[Supplied records]

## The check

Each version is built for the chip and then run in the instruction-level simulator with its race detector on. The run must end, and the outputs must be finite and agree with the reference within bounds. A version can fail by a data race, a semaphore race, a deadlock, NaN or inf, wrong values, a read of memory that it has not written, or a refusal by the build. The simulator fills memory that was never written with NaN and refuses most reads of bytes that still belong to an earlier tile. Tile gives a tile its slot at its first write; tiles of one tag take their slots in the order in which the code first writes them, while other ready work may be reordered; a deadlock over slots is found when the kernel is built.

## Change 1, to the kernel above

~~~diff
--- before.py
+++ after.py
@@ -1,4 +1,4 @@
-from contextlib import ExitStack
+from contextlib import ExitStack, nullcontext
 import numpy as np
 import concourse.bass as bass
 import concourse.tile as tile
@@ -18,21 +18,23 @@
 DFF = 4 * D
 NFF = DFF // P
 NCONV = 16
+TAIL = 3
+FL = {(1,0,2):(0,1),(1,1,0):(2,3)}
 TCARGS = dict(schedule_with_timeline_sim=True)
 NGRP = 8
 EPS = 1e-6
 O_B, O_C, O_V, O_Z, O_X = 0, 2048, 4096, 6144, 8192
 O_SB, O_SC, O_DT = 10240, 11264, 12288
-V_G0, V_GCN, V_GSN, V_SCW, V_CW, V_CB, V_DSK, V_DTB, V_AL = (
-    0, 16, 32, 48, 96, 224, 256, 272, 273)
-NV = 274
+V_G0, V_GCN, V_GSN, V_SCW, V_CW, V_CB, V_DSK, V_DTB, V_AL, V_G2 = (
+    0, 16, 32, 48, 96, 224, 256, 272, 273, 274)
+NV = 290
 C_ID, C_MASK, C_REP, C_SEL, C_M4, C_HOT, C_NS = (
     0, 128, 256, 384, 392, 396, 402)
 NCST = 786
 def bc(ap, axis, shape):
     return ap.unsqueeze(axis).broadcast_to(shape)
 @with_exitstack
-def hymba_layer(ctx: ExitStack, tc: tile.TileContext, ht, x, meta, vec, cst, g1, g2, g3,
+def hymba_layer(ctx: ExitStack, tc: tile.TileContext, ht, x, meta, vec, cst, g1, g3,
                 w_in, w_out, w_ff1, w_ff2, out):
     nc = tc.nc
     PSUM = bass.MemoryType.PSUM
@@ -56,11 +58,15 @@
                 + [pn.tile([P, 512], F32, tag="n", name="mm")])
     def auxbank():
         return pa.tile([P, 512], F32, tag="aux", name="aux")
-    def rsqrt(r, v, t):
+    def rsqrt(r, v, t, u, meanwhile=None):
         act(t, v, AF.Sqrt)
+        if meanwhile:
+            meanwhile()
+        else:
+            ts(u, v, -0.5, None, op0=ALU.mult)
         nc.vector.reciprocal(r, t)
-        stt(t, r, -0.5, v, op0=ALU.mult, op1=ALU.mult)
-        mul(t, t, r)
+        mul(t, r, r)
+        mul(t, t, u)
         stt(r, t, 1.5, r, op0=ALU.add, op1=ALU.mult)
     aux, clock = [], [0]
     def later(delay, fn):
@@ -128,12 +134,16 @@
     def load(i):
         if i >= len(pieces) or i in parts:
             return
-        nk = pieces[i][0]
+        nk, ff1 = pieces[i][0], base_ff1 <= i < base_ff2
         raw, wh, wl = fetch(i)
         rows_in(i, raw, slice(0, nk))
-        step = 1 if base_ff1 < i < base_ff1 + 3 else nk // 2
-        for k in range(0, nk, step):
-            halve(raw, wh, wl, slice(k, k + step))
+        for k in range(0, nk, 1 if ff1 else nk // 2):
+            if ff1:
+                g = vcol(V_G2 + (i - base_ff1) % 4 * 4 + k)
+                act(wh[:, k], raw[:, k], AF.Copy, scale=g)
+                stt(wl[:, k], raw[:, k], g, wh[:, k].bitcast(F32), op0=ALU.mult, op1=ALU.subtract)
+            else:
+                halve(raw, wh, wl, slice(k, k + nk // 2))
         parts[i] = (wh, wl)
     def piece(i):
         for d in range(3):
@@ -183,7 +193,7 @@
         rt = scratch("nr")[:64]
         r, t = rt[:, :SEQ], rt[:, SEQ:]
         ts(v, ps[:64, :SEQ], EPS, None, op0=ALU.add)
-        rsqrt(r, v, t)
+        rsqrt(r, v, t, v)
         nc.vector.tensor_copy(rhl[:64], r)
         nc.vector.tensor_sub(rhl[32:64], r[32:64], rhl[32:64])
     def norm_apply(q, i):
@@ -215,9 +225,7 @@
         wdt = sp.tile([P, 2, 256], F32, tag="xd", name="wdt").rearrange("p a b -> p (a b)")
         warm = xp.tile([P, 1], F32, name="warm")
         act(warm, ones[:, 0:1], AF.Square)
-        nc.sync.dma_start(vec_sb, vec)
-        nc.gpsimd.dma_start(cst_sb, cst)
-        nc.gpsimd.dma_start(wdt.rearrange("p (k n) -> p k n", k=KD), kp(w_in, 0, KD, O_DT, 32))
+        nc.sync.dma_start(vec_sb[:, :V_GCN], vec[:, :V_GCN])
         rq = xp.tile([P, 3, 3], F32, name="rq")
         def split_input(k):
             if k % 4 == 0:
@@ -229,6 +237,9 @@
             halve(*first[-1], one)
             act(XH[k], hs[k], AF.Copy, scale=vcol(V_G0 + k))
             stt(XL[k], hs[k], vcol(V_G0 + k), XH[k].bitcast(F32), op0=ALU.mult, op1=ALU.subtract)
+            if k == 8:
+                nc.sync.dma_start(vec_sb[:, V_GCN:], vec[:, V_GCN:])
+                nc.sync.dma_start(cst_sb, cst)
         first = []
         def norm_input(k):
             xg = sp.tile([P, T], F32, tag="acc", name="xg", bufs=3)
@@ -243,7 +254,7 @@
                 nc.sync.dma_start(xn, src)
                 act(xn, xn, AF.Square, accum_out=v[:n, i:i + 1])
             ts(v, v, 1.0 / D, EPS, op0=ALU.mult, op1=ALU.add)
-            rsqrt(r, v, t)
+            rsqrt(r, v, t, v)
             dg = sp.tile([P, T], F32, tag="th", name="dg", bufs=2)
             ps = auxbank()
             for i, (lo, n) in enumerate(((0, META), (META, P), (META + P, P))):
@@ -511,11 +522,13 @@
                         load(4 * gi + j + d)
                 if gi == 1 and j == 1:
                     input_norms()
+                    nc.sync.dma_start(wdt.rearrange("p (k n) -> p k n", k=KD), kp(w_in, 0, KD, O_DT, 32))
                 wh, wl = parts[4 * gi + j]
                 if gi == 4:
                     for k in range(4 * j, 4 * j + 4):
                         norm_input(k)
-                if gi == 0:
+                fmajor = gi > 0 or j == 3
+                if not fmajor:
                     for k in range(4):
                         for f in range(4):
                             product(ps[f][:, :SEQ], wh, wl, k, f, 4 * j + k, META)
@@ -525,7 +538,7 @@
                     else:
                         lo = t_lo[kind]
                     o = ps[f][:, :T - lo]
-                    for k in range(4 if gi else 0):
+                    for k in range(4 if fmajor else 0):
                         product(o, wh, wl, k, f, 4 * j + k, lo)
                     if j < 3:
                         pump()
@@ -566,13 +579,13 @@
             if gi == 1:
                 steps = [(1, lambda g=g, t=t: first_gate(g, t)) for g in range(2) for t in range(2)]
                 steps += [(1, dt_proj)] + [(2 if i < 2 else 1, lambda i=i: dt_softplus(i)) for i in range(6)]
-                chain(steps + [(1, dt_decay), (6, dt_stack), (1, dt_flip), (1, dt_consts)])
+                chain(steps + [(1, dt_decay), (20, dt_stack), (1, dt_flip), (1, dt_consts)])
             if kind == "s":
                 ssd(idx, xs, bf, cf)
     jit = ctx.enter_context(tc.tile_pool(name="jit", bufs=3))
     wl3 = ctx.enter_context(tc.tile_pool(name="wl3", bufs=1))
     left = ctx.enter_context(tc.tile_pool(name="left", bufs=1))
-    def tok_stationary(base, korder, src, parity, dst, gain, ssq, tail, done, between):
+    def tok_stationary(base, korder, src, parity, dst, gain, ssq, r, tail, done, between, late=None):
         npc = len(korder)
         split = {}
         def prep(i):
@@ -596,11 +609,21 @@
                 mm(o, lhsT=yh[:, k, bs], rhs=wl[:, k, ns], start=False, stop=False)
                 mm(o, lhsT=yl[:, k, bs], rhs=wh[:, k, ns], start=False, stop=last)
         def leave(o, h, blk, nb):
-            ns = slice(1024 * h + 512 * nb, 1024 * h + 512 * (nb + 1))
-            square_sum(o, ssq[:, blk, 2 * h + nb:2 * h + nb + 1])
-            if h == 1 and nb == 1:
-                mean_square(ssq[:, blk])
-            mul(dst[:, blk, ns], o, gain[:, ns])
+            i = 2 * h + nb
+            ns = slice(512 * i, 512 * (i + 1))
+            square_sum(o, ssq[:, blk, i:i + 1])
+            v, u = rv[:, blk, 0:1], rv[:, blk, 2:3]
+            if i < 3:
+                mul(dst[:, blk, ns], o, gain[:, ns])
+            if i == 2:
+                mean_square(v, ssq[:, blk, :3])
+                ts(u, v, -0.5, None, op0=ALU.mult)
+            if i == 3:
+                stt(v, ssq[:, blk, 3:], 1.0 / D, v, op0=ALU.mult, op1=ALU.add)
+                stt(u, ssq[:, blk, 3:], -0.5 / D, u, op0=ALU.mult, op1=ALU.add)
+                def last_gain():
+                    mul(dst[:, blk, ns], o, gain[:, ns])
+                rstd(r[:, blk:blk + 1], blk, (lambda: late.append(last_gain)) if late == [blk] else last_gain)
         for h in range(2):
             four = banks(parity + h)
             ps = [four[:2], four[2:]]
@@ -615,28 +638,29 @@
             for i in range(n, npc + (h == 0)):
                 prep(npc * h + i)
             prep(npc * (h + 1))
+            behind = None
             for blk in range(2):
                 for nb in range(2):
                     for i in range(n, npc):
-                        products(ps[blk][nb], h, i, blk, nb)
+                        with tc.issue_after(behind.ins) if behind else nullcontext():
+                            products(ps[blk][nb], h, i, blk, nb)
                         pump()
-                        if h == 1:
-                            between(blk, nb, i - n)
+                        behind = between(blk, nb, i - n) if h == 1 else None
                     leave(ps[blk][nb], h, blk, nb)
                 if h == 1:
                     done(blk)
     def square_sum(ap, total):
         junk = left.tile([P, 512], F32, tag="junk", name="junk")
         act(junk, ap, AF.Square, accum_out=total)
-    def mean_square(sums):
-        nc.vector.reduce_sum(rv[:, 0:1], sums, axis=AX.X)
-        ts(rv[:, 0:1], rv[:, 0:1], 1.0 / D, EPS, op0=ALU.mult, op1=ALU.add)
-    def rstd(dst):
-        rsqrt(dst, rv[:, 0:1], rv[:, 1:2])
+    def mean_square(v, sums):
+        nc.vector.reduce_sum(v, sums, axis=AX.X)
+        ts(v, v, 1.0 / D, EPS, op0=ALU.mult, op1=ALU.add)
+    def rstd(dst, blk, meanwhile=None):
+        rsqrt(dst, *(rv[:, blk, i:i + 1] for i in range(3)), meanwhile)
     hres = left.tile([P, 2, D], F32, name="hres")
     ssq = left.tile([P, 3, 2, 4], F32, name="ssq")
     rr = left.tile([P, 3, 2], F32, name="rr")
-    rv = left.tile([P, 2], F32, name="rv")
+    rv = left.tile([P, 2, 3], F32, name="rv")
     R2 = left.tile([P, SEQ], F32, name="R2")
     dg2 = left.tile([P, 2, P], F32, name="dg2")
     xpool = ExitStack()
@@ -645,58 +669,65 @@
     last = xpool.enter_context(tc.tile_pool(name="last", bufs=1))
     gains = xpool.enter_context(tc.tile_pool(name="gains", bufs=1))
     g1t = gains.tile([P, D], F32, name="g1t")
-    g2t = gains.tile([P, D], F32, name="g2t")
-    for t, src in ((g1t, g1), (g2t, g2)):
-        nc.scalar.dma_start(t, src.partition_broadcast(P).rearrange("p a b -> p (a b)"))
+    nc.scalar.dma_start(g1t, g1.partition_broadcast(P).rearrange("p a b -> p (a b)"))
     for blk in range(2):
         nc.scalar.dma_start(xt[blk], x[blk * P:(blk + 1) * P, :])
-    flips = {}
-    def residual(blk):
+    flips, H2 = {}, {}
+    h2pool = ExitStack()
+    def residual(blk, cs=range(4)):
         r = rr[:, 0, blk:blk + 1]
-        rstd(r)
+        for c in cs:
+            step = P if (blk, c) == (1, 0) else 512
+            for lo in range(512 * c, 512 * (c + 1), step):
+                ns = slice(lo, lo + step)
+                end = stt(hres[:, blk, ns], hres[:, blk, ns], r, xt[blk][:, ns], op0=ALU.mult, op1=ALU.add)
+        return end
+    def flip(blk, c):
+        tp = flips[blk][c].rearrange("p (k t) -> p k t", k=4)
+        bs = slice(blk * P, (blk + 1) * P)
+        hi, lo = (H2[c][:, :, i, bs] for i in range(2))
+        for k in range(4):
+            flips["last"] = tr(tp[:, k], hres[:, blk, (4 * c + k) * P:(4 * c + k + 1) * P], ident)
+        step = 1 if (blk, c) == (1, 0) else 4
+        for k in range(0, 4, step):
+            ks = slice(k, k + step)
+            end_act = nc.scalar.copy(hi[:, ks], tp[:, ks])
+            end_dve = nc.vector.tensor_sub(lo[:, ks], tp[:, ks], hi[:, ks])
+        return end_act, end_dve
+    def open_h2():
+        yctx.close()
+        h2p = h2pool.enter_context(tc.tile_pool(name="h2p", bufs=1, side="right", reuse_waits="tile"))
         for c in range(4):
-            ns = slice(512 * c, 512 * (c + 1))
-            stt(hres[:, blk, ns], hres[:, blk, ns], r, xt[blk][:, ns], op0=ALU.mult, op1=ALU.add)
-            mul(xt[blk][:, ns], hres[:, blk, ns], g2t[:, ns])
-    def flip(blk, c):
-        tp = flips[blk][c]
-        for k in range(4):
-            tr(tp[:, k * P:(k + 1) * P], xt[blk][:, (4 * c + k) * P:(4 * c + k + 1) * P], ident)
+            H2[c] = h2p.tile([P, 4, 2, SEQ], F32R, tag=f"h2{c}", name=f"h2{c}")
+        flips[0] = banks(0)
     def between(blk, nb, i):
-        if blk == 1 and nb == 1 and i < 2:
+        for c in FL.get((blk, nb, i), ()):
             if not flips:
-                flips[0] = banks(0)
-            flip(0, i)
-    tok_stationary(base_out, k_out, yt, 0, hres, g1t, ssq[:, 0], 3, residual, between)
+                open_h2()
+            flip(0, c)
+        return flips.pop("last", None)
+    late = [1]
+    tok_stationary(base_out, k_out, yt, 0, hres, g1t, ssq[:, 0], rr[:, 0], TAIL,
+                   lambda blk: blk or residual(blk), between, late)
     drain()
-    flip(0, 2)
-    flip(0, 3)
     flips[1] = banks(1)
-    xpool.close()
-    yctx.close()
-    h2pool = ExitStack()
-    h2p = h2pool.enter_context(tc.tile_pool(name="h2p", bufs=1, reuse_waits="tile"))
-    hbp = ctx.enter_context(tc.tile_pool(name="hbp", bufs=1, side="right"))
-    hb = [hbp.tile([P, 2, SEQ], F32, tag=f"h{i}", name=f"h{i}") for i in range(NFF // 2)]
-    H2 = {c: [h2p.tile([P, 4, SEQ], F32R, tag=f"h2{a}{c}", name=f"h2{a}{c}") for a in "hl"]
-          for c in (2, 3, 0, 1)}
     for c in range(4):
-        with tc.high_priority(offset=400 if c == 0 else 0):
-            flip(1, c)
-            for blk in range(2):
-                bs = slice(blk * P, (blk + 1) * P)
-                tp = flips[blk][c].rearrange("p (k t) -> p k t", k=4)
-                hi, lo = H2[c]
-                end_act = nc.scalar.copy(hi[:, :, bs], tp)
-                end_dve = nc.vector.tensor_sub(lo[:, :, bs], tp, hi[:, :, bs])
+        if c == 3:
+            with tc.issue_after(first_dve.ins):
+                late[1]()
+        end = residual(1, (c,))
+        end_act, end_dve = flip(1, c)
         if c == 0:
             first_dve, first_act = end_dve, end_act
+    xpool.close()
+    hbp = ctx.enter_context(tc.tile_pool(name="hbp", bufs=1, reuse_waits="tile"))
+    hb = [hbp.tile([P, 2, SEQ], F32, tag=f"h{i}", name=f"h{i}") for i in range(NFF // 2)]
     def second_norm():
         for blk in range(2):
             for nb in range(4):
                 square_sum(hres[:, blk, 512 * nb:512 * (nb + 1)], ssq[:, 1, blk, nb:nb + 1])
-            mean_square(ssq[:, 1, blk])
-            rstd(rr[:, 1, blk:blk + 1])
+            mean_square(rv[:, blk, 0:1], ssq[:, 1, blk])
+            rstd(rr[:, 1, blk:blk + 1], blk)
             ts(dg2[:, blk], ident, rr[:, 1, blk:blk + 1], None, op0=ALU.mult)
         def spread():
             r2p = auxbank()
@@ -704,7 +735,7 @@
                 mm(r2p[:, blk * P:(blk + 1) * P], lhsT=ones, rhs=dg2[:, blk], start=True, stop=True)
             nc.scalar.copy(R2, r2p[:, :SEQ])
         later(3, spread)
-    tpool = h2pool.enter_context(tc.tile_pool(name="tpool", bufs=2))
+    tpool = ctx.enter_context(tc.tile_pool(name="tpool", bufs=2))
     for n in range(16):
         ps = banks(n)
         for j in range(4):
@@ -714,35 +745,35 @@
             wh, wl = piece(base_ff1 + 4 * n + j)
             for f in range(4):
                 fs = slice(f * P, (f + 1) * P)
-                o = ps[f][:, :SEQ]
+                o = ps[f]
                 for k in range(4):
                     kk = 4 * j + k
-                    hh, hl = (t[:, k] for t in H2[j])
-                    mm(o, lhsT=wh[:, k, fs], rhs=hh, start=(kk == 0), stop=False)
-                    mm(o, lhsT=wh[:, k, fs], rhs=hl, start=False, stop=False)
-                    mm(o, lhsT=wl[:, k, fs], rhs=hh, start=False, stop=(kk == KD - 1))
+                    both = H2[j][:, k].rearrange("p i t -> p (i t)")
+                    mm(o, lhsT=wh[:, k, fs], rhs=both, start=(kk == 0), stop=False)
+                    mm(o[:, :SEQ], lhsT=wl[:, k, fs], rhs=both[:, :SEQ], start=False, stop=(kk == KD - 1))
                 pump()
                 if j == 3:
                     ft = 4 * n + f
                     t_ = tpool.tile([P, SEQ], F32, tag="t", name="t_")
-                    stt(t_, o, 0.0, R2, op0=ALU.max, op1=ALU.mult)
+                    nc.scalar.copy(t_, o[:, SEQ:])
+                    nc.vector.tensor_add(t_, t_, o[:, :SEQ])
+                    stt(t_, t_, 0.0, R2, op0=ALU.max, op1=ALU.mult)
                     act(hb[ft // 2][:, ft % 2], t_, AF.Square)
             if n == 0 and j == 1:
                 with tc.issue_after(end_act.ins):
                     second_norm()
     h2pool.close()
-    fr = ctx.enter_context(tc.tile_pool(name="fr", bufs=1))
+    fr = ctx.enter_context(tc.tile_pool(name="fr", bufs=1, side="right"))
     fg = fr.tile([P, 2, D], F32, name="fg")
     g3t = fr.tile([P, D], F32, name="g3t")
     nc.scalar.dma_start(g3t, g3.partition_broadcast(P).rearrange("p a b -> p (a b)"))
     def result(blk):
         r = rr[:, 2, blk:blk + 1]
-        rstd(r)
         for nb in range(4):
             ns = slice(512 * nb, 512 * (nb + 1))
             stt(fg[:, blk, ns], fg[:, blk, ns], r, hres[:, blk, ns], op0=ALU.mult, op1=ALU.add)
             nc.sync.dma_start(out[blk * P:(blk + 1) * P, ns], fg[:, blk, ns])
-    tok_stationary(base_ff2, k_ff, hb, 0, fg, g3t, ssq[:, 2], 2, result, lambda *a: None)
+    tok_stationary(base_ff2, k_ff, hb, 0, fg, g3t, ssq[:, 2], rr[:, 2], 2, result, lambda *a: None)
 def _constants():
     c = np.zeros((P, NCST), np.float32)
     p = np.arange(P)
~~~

[/Supplied records]

Required work ▸ Return, without any change, only the lines from the one containing "nc.sync.dma_start(out[blk * P:(blk" through the last line of the entries above.

Response to this exercise ▸
             nc.sync.dma_start(out[blk * P:(blk + 1) * P, ns], fg[:, blk, ns])
-    tok_stationary(base_ff2, k_ff, hb, 0, fg, g3t, ssq[:, 2], 2, result, lambda *a: None)
+    tok_stationary(base_ff2, k_ff, hb, 0, fg, g3t, ssq[:, 2], rr[:, 2], 2, result, lambda *a: None)
 def _constants():
     c = np.zeros((P, NCST), np.float32)
     p = np.arange(P)
~~~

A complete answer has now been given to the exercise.